• _Study material_:
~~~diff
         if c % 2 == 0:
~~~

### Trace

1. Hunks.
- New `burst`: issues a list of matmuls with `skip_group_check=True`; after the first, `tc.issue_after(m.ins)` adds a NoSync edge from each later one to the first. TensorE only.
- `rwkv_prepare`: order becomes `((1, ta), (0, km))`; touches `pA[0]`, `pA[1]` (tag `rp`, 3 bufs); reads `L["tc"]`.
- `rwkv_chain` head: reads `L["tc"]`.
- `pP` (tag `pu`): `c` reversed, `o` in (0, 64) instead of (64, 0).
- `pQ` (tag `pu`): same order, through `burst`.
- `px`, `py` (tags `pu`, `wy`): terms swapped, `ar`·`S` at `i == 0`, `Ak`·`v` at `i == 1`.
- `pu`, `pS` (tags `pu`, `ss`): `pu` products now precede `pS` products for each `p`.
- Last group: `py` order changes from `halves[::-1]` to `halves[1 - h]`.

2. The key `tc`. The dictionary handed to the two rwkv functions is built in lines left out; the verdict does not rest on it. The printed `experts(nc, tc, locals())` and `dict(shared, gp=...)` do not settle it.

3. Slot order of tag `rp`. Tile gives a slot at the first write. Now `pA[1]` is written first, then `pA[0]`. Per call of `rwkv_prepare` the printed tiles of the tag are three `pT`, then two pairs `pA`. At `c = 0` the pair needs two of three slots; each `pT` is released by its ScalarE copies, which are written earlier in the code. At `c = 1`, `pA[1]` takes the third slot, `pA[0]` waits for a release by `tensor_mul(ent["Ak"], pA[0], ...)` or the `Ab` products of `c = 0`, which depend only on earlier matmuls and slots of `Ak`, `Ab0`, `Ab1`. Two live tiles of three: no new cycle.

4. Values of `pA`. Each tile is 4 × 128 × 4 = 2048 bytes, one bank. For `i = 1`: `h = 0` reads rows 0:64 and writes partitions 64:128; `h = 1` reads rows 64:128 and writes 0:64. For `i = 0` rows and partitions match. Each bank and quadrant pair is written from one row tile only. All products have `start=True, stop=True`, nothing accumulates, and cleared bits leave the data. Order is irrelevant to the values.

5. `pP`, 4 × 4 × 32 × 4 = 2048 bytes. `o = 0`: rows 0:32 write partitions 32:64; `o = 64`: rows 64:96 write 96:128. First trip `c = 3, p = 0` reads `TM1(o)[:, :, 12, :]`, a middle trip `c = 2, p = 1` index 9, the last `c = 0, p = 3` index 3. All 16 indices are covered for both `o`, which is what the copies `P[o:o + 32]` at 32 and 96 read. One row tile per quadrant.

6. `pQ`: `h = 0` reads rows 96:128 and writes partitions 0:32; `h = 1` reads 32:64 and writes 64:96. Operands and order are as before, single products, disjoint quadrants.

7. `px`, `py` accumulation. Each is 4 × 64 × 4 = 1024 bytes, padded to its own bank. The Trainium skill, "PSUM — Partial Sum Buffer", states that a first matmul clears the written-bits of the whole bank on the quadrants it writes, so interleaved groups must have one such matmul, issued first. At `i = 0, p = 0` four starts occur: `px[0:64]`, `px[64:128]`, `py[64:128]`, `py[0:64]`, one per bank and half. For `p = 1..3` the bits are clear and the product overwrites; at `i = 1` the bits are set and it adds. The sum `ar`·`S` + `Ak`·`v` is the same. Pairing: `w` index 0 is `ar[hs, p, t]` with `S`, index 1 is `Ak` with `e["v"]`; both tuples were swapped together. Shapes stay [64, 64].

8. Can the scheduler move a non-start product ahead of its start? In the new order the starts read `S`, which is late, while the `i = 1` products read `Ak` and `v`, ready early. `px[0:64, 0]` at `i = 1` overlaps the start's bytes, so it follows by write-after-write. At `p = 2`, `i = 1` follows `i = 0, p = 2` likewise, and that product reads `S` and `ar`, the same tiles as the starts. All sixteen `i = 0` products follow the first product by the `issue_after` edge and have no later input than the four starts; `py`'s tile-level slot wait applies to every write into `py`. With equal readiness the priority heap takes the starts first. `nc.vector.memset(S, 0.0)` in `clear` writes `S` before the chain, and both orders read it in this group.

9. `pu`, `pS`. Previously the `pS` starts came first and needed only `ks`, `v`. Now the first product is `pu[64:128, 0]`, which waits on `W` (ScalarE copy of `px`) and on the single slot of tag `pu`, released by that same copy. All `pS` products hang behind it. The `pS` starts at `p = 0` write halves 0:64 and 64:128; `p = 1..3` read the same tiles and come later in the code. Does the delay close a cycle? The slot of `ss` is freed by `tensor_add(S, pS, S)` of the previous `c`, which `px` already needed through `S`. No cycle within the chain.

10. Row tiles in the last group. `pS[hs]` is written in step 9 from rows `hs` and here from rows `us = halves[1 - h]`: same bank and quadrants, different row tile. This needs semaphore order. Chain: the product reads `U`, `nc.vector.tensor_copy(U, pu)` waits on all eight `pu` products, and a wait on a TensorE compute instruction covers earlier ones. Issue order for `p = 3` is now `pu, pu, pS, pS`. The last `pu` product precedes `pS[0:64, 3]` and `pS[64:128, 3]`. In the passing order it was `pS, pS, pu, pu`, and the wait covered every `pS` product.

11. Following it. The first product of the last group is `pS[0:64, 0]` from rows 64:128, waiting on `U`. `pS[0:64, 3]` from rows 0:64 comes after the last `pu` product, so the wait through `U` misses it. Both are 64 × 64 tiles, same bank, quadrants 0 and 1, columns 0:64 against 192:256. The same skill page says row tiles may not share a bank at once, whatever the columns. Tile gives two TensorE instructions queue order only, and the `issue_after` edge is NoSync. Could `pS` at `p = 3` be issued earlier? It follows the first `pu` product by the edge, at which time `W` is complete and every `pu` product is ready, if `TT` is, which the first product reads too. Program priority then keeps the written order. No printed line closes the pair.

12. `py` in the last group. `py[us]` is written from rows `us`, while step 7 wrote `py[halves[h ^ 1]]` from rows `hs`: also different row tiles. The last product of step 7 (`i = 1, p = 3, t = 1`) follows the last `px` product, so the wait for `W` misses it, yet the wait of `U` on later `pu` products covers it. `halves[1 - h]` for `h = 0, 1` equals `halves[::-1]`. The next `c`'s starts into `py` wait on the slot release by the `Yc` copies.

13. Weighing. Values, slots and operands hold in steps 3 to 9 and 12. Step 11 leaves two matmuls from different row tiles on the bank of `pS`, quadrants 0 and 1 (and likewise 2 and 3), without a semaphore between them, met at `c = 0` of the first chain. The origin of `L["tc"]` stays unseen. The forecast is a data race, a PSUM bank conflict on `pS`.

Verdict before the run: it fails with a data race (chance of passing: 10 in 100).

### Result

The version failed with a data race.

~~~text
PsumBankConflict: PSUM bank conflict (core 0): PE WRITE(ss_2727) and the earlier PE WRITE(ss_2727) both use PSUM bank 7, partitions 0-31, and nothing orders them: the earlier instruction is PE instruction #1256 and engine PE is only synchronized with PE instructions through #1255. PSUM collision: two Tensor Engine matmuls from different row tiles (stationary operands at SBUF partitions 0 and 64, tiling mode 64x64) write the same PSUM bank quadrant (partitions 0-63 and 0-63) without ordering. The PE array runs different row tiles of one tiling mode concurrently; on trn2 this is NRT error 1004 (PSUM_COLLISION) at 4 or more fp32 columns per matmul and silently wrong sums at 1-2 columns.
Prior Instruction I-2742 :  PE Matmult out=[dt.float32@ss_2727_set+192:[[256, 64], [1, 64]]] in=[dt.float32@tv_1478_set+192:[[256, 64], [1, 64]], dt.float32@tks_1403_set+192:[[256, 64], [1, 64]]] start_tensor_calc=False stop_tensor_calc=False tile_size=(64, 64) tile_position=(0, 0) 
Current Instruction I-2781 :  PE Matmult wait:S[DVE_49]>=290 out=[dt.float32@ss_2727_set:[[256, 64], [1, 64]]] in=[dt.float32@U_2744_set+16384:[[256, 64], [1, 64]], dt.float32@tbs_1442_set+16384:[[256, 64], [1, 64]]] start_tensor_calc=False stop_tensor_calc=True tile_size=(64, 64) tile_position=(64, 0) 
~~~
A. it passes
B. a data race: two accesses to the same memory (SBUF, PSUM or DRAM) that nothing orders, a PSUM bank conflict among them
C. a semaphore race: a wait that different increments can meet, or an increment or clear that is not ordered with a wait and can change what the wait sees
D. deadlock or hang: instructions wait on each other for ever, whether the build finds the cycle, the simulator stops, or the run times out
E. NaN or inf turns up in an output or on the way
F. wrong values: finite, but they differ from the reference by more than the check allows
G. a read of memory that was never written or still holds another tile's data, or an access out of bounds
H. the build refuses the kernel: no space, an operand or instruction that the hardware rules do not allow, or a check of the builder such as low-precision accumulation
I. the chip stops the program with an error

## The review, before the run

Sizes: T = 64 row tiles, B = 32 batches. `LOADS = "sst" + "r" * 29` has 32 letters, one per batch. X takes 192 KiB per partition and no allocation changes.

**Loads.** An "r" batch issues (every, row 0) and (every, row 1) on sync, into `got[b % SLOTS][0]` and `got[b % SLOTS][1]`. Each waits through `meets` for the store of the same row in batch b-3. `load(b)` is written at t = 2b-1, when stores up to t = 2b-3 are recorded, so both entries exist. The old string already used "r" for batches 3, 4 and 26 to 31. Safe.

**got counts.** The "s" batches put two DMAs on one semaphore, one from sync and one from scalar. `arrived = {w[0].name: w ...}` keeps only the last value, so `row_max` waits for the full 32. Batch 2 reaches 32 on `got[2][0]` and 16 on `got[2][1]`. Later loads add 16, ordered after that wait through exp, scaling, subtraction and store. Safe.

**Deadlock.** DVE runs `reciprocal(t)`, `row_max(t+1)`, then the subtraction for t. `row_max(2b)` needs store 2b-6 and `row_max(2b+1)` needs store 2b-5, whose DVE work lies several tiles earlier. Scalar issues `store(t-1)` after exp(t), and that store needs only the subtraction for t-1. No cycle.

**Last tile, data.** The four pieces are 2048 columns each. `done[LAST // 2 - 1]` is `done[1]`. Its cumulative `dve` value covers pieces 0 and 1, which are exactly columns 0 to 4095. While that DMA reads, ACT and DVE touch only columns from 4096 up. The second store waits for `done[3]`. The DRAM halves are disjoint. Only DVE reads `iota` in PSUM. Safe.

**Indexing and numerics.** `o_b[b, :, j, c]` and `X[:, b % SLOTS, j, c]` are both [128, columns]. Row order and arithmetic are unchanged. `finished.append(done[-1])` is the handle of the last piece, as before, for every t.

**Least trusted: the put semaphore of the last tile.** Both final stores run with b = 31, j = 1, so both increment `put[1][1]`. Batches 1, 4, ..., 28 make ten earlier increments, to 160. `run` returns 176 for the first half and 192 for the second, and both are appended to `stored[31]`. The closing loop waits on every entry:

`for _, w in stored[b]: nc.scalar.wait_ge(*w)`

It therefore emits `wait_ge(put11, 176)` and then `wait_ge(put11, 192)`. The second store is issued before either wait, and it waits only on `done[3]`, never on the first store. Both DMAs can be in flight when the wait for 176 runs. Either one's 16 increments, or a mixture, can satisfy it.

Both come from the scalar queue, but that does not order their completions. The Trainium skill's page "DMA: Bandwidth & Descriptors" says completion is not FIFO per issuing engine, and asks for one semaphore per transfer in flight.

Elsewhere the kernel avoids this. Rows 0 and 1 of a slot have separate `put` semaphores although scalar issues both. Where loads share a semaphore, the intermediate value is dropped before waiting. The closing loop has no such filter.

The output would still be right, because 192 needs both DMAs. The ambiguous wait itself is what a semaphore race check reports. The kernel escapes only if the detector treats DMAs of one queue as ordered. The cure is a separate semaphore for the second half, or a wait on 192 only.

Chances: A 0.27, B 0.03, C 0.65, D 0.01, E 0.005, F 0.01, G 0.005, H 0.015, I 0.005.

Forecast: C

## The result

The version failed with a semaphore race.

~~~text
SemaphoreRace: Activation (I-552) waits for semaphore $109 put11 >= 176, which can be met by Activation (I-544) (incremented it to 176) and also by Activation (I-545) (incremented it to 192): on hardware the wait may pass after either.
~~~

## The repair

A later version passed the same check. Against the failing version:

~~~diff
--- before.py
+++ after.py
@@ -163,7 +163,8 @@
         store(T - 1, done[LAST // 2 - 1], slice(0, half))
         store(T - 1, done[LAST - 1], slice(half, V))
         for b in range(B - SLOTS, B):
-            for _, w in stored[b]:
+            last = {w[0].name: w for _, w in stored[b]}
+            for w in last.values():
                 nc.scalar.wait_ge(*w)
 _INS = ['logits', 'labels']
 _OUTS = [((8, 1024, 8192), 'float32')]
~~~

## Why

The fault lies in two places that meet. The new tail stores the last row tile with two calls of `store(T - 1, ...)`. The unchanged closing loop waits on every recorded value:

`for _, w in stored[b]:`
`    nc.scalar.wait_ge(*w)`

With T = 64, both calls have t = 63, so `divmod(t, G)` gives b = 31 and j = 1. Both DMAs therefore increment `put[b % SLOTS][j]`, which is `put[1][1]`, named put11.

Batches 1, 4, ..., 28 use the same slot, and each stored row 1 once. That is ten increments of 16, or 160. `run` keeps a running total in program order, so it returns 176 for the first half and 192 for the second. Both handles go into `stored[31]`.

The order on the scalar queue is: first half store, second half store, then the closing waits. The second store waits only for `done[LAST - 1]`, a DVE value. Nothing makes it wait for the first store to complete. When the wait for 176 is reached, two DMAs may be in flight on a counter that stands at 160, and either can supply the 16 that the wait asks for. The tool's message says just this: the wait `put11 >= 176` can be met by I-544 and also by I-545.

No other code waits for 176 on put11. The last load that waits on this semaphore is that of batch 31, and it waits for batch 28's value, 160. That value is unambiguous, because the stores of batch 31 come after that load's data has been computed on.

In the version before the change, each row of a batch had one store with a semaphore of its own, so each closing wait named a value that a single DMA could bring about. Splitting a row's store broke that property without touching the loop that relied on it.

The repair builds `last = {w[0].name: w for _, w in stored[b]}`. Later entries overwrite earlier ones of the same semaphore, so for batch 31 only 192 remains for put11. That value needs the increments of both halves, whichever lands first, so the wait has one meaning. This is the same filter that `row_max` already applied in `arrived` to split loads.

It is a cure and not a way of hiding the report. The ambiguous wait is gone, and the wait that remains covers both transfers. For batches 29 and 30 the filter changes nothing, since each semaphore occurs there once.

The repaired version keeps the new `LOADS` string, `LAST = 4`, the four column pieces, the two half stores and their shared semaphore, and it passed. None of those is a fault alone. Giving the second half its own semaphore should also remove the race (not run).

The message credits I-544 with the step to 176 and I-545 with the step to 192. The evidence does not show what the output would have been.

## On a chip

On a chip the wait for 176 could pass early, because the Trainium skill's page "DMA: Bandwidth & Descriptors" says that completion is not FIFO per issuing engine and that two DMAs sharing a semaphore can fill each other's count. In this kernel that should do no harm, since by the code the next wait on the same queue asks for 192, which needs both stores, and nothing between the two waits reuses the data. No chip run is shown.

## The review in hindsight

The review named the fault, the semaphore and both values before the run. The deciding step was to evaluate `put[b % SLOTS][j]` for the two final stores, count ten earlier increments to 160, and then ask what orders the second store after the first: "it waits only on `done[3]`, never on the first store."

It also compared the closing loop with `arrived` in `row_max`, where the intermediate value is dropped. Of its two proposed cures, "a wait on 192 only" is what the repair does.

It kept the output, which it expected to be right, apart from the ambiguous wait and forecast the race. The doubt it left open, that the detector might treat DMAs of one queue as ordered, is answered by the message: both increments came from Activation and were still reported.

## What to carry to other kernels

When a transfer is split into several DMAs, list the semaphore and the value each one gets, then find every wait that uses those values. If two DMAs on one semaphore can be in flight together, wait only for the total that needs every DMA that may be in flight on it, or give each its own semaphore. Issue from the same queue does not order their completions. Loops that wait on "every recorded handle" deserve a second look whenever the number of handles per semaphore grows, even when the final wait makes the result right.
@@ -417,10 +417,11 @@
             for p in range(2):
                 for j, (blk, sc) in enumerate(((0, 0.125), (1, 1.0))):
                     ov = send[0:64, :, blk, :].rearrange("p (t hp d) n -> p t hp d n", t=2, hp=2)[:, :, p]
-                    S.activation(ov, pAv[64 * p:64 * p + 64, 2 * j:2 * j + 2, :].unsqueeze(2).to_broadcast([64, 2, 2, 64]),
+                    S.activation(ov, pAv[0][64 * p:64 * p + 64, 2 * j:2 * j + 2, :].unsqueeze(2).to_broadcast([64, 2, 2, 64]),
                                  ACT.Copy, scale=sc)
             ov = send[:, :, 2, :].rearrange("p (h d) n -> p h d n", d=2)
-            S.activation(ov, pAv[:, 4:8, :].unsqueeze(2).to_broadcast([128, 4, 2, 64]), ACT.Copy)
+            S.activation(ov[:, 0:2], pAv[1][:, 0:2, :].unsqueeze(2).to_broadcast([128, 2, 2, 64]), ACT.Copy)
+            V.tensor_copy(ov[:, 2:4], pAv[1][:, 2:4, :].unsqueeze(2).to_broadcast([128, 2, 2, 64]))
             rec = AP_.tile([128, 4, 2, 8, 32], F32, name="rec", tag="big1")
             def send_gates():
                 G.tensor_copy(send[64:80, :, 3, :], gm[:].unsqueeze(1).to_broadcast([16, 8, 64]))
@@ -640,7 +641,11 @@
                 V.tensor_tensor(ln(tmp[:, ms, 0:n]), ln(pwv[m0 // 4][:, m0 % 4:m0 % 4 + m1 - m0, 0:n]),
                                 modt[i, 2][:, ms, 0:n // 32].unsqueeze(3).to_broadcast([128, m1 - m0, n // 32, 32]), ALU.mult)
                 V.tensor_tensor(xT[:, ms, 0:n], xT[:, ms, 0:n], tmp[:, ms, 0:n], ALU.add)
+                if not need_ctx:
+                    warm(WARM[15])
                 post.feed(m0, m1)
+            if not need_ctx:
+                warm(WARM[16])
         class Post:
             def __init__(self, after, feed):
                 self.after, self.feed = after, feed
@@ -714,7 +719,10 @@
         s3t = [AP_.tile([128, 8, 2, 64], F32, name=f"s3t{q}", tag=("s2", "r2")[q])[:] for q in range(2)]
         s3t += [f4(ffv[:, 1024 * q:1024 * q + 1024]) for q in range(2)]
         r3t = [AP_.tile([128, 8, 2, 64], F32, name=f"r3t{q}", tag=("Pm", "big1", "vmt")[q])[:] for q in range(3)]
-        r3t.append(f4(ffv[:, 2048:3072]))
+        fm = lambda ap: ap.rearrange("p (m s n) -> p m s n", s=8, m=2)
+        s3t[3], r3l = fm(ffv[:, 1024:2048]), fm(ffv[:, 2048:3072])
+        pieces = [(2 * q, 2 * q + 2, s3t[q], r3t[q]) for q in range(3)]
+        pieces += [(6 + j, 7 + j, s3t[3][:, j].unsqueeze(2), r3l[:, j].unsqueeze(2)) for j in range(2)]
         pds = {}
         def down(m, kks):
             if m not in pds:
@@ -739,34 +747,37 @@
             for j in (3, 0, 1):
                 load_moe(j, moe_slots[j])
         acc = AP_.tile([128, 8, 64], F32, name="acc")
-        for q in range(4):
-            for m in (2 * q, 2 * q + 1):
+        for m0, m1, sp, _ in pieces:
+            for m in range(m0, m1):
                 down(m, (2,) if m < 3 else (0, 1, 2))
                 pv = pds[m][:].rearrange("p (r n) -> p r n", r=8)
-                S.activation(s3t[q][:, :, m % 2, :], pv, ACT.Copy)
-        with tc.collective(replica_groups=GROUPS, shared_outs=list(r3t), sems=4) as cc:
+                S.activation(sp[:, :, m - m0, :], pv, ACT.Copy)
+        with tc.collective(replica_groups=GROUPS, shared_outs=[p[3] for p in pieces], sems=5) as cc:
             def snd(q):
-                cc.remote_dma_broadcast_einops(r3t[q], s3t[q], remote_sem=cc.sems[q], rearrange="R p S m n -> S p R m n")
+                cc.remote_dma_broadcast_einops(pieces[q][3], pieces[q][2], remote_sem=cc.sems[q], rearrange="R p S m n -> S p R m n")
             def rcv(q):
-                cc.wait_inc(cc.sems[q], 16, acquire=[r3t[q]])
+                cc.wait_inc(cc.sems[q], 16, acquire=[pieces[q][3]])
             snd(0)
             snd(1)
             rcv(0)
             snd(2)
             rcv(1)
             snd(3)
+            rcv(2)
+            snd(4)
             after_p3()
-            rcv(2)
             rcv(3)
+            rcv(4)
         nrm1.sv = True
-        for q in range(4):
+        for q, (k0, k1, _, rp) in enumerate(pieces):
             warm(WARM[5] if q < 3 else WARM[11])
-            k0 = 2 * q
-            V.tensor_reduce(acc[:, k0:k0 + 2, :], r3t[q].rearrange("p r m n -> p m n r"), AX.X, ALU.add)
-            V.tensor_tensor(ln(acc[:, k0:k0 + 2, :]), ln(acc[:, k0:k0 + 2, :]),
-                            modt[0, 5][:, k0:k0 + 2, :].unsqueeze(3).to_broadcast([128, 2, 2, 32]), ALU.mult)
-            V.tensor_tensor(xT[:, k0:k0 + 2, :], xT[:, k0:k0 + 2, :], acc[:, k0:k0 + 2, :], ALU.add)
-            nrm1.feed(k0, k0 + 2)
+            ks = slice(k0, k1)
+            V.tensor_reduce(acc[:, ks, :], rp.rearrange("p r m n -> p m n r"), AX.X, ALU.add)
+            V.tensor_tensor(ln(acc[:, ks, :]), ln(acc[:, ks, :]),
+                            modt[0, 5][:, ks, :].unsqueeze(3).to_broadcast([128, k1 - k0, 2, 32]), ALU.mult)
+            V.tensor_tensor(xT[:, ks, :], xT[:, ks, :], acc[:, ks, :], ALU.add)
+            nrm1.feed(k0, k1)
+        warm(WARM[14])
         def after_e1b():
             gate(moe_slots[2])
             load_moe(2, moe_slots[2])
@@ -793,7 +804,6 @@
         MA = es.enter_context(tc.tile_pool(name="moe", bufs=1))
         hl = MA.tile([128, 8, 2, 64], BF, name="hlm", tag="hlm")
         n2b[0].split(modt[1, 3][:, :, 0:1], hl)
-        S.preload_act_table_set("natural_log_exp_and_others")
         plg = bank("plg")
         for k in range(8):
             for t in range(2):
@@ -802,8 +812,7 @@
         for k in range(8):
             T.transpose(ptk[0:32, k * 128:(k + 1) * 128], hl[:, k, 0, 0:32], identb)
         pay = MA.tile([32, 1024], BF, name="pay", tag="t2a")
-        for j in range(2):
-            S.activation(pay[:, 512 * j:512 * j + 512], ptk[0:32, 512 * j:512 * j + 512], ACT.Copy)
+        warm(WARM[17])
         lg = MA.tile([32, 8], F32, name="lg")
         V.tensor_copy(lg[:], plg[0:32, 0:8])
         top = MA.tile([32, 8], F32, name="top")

• _Task objective_: Run a filter over the data above and keep each line that contains the word "tags".

• _Result for this exercise_:
- `px`, `py` (tags `pu`, `wy`): terms swapped, `ar`·`S` at `i == 0`, `Ak`·`v` at `i == 1`.
- `pu`, `pS` (tags `pu`, `ss`): `pu` products now precede `pS` products for each `p`.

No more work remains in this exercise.